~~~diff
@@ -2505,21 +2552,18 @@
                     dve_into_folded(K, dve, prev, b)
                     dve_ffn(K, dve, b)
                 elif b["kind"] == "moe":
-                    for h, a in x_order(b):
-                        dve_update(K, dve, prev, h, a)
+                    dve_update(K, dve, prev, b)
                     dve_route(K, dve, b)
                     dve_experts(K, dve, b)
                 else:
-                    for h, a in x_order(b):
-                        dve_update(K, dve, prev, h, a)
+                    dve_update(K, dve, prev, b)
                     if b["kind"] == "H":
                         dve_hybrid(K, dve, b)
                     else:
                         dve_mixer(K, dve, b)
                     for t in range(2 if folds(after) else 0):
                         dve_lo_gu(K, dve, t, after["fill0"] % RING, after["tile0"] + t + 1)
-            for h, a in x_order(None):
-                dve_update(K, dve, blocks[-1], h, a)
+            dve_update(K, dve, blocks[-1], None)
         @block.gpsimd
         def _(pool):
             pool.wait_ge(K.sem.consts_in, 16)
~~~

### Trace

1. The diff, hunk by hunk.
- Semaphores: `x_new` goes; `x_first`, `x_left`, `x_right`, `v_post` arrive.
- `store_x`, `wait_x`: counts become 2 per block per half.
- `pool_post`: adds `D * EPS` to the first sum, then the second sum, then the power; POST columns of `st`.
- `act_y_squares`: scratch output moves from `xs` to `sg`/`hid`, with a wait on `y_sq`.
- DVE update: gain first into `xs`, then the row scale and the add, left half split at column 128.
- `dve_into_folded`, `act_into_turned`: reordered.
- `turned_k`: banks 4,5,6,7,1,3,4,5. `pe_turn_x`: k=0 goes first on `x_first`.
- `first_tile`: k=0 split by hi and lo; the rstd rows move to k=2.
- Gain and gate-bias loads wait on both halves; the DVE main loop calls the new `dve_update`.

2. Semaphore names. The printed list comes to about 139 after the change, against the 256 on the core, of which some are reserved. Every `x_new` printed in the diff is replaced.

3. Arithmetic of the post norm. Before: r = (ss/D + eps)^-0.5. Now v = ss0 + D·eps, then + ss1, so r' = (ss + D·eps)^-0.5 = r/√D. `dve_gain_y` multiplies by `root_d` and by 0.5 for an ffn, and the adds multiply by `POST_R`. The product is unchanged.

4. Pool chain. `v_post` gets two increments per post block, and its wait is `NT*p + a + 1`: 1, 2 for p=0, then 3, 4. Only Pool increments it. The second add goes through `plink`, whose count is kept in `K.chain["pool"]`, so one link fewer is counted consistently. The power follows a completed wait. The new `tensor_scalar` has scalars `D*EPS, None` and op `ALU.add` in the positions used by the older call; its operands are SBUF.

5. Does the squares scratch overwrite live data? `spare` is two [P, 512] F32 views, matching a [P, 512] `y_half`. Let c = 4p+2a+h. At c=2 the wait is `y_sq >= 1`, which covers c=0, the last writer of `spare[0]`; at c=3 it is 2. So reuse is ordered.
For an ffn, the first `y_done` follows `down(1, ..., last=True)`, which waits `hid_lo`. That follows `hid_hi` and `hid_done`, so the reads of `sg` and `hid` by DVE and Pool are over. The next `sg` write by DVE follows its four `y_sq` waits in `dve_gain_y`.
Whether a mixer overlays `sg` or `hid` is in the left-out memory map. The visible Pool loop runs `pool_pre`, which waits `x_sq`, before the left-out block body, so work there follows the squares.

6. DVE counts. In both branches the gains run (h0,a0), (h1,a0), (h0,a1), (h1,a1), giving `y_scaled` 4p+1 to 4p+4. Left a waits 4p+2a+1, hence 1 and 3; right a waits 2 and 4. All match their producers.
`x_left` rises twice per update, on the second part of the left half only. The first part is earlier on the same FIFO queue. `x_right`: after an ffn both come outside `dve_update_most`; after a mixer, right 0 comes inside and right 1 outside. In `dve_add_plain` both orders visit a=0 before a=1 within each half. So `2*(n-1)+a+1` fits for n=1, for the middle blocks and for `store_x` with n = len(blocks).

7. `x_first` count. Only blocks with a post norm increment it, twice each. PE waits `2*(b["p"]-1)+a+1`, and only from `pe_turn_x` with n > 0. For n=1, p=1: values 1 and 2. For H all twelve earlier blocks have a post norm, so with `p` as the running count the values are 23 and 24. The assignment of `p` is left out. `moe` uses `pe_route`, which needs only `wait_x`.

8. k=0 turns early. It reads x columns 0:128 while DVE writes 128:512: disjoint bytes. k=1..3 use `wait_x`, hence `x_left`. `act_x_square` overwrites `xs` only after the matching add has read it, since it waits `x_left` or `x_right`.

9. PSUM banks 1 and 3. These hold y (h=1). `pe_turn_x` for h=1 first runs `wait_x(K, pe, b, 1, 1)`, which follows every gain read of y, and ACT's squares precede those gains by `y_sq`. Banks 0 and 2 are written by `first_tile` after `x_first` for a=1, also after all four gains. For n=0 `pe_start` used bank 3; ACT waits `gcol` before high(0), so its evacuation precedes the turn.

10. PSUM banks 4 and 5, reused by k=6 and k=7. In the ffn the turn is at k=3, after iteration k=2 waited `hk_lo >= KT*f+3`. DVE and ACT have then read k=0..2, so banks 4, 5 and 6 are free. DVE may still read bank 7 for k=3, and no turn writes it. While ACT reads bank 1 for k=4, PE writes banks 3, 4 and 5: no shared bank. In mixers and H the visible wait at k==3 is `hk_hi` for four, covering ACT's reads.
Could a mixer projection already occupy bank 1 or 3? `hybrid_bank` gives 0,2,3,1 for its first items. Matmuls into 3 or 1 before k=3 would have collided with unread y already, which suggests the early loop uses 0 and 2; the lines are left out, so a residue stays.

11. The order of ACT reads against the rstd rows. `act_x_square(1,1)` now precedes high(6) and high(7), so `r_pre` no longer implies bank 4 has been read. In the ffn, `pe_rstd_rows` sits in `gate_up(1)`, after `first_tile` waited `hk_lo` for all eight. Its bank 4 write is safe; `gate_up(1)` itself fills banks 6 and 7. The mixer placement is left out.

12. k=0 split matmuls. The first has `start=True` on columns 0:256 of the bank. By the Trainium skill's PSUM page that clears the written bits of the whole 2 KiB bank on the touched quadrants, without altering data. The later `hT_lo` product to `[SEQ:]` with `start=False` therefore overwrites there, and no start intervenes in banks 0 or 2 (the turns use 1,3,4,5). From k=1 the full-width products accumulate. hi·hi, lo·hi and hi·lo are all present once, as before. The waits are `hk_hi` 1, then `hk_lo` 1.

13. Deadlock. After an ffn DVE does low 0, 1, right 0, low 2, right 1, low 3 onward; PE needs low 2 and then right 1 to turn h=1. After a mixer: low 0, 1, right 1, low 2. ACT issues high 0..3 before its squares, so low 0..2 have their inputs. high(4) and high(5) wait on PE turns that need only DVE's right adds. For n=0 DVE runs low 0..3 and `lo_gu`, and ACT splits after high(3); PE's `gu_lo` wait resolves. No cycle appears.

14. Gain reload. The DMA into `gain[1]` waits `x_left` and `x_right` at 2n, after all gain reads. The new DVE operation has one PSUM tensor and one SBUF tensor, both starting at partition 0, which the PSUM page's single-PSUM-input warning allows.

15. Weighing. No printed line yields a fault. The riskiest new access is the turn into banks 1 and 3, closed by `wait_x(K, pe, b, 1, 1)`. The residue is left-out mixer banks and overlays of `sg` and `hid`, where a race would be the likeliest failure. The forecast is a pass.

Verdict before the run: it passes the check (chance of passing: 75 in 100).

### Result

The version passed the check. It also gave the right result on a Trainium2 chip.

**What this task involves:**
Gather each line from the entries above that includes the word "there".

**Completed task:**
Whether a mixer overlays `sg` or `hid` is in the left-out memory map. The visible Pool loop runs `pool_pre`, which waits `x_sq`, before the left-out block body, so work there follows the squares.
12. k=0 split matmuls. The first has `start=True` on columns 0:256 of the bank. By the Trainium skill's PSUM page that clears the written bits of the whole 2 KiB bank on the touched quadrants, without altering data. The later `hT_lo` product to `[SEQ:]` with `start=False` therefore overwrites there, and no start intervenes in banks 0 or 2 (the turns use 1,3,4,5). From k=1 the full-width products accumulate. hi·hi, lo·hi and hi·lo are all present once, as before. The waits are `hk_hi` 1, then `hk_lo` 1.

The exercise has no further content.